◆ Exercise instructions: Extract from the entries below, exactly as given, only the lines from the line containing "to 196.2 us |" to the line containing "61%, PE 24% |", both lines included.

◆ Information shown:
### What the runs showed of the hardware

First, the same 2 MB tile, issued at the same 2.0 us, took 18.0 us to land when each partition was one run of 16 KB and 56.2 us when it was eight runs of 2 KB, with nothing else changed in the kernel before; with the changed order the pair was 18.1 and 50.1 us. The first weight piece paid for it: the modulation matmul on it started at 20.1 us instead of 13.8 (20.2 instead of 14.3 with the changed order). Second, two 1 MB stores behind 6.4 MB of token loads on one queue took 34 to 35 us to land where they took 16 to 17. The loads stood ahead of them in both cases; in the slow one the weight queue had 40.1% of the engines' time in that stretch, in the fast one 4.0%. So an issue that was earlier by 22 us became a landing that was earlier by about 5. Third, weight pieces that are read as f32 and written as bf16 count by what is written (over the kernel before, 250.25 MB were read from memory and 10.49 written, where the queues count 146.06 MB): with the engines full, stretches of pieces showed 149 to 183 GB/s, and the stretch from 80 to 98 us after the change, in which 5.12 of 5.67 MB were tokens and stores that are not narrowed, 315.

* * *

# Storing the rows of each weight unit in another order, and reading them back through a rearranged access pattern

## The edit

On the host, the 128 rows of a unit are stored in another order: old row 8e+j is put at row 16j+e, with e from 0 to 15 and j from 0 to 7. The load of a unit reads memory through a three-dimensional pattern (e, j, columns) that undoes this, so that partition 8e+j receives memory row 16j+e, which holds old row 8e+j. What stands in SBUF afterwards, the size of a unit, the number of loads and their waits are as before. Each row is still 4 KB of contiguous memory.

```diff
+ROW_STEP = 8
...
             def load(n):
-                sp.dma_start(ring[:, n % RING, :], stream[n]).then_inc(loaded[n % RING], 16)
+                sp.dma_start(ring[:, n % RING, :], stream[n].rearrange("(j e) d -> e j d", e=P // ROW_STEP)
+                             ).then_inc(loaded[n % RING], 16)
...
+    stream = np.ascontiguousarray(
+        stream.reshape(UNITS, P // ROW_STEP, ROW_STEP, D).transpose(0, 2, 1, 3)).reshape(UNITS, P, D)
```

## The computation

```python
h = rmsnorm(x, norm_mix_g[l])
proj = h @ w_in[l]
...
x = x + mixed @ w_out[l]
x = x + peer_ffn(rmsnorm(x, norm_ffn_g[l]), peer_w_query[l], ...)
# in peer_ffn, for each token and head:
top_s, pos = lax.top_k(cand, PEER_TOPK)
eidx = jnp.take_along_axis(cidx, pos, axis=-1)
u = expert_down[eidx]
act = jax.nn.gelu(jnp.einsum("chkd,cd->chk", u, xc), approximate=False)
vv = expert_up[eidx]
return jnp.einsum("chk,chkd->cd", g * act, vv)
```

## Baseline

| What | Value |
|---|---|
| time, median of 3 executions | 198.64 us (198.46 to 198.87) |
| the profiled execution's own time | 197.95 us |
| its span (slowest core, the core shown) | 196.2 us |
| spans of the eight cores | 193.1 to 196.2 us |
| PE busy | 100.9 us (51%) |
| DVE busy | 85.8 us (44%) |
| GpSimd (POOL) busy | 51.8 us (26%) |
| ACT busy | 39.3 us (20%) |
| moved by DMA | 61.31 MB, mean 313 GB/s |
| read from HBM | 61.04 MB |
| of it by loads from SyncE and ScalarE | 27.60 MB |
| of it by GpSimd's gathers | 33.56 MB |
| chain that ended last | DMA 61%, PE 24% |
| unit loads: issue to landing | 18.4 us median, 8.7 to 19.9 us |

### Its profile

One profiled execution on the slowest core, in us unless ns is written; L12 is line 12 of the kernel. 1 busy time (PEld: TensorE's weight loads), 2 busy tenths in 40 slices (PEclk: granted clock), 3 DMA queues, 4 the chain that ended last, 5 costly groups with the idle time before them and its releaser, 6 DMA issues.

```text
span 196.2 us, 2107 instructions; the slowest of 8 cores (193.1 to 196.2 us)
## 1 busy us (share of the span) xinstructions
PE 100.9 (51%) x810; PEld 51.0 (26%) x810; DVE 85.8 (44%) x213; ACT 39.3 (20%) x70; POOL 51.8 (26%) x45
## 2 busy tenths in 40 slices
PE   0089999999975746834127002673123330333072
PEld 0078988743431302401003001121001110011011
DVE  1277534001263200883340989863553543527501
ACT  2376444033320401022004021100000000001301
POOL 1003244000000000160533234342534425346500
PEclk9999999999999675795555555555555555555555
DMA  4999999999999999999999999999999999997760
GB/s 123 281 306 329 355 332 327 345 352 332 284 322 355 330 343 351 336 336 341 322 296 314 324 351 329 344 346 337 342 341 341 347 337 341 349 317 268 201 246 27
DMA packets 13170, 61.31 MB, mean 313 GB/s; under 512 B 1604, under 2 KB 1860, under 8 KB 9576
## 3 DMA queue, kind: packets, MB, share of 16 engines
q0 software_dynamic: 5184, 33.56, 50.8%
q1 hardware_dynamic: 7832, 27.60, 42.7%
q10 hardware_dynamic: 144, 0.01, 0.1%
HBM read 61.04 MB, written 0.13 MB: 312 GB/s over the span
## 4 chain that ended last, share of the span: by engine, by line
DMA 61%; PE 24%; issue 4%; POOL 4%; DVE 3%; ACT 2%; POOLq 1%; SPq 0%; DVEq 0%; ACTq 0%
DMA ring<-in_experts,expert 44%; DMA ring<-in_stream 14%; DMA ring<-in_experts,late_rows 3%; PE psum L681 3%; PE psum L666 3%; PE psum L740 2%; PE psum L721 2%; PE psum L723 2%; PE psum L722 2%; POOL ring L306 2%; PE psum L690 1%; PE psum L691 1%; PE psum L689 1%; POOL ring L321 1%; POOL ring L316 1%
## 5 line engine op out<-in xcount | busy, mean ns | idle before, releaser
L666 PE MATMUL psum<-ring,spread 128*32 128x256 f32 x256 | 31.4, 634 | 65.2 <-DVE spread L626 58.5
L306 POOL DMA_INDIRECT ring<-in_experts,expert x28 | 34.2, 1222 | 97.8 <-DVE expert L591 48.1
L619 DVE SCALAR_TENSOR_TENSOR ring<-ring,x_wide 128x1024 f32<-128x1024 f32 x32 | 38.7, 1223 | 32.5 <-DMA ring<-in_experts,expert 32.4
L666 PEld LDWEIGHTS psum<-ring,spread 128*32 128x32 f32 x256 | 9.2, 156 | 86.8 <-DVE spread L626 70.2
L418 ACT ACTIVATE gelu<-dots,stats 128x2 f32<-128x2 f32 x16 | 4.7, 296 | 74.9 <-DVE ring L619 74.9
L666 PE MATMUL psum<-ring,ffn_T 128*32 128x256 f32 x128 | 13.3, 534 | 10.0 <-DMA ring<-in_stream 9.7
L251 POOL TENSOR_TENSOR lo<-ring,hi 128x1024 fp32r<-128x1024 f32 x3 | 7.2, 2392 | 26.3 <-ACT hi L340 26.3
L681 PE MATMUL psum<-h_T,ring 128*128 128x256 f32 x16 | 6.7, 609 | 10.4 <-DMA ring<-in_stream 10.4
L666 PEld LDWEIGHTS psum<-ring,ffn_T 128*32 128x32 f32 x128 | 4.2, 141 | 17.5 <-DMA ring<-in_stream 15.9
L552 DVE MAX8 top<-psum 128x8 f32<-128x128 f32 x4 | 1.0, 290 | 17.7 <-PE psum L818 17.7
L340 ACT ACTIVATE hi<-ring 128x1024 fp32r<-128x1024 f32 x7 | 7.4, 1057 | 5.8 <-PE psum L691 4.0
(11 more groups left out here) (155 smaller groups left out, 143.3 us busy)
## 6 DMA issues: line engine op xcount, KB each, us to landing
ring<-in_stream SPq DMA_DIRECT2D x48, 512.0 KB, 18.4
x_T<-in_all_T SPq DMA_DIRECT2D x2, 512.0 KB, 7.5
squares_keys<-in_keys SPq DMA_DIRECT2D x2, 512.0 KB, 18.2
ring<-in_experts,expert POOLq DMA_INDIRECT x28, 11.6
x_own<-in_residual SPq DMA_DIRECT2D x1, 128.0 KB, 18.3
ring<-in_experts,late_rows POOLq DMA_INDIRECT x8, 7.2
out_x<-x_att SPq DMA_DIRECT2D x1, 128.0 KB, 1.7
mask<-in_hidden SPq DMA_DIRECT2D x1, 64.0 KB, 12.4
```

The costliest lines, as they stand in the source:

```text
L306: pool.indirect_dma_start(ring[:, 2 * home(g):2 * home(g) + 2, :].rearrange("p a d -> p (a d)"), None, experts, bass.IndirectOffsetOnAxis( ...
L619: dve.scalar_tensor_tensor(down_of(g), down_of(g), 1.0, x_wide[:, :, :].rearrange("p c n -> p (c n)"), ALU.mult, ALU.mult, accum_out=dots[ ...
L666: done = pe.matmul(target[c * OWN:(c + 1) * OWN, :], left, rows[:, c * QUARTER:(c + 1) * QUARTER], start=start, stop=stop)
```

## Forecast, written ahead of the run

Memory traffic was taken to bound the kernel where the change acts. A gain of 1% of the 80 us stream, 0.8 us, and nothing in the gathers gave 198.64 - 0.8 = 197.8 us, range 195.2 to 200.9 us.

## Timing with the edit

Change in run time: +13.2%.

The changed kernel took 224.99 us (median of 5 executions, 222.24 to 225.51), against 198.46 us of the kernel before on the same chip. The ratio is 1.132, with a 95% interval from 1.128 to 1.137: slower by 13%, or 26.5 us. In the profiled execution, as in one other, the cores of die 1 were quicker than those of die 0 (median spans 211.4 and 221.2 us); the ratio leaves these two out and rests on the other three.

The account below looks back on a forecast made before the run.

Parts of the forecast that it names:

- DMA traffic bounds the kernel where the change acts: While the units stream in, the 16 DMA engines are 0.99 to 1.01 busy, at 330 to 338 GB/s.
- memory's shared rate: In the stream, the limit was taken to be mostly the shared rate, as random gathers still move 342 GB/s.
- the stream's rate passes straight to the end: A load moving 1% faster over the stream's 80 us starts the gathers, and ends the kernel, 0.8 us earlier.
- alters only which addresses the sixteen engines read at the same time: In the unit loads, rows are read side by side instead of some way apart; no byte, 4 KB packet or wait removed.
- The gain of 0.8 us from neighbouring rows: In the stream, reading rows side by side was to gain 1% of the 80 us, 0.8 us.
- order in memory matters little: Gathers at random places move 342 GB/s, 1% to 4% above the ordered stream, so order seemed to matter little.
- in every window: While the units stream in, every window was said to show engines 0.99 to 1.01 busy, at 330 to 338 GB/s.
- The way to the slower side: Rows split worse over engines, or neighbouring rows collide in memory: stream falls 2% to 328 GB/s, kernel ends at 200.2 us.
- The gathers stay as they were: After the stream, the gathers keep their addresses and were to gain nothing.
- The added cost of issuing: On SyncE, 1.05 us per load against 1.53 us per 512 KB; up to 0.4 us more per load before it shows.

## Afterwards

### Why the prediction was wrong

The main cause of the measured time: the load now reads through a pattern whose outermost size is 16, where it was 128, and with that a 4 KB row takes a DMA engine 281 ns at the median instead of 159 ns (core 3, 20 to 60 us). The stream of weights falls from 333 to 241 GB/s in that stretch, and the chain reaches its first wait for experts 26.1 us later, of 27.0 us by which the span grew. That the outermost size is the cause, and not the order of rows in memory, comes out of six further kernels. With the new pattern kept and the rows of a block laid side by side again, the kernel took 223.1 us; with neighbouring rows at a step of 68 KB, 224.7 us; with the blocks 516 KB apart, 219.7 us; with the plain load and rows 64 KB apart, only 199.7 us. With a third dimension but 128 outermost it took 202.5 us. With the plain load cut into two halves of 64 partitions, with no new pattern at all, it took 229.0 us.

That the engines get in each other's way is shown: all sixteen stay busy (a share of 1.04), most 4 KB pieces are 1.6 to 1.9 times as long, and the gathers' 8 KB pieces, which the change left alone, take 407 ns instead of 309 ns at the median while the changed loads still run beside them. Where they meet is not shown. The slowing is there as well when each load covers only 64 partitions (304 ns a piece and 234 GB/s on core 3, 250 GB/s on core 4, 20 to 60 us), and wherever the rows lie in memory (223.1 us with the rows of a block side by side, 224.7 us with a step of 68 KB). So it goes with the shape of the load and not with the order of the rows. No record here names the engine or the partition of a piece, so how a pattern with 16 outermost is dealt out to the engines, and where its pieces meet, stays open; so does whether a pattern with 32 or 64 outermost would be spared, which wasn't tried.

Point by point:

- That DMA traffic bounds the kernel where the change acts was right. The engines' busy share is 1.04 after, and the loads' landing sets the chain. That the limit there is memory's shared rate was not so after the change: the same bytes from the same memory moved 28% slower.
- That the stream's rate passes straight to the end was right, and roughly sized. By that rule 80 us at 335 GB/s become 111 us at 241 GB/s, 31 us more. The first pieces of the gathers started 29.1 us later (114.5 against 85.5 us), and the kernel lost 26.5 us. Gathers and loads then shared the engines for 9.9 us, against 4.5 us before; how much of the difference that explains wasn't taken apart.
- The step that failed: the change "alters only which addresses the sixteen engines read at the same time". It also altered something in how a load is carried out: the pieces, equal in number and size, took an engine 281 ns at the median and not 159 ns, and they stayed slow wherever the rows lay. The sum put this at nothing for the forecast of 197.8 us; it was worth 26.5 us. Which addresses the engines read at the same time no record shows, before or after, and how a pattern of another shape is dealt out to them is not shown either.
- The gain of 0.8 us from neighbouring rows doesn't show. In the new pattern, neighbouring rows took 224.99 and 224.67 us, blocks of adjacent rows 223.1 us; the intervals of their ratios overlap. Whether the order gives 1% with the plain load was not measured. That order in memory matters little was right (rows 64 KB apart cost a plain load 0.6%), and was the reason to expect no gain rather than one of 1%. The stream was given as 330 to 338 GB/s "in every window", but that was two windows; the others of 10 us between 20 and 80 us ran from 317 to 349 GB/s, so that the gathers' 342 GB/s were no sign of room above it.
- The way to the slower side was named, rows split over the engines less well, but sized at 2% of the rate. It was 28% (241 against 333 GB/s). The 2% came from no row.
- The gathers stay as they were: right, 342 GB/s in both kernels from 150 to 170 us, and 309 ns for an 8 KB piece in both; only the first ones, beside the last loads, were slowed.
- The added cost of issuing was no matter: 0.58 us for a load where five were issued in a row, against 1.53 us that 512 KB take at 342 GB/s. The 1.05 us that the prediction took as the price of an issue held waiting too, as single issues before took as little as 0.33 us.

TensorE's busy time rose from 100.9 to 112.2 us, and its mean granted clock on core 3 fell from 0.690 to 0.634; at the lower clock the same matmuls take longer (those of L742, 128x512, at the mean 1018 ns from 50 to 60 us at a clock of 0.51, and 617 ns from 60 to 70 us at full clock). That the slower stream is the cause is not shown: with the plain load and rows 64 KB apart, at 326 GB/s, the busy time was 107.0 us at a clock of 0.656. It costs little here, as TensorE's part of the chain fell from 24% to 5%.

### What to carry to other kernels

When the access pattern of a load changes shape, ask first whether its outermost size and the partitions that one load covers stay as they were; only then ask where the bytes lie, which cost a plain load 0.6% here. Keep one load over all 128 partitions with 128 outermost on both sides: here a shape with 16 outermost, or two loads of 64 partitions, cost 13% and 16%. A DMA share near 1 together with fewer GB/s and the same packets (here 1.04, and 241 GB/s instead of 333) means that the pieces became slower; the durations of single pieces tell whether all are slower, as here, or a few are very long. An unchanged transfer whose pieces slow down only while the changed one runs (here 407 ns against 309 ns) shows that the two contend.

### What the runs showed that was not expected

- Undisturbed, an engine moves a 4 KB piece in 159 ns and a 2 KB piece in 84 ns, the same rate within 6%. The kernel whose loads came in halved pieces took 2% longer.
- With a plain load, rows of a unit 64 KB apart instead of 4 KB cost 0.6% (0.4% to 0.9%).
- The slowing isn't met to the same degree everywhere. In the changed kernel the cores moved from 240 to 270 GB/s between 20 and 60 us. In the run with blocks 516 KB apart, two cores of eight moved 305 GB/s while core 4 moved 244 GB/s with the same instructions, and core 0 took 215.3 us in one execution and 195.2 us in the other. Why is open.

◆ Solved exercise:
| spans of the eight cores | 193.1 to 196.2 us |
| PE busy | 100.9 us (51%) |
| DVE busy | 85.8 us (44%) |
| GpSimd (POOL) busy | 51.8 us (26%) |
| ACT busy | 39.3 us (20%) |
| moved by DMA | 61.31 MB, mean 313 GB/s |
| read from HBM | 61.04 MB |
| of it by loads from SyncE and ScalarE | 27.60 MB |
| of it by GpSimd's gathers | 33.56 MB |
| chain that ended last | DMA 61%, PE 24% |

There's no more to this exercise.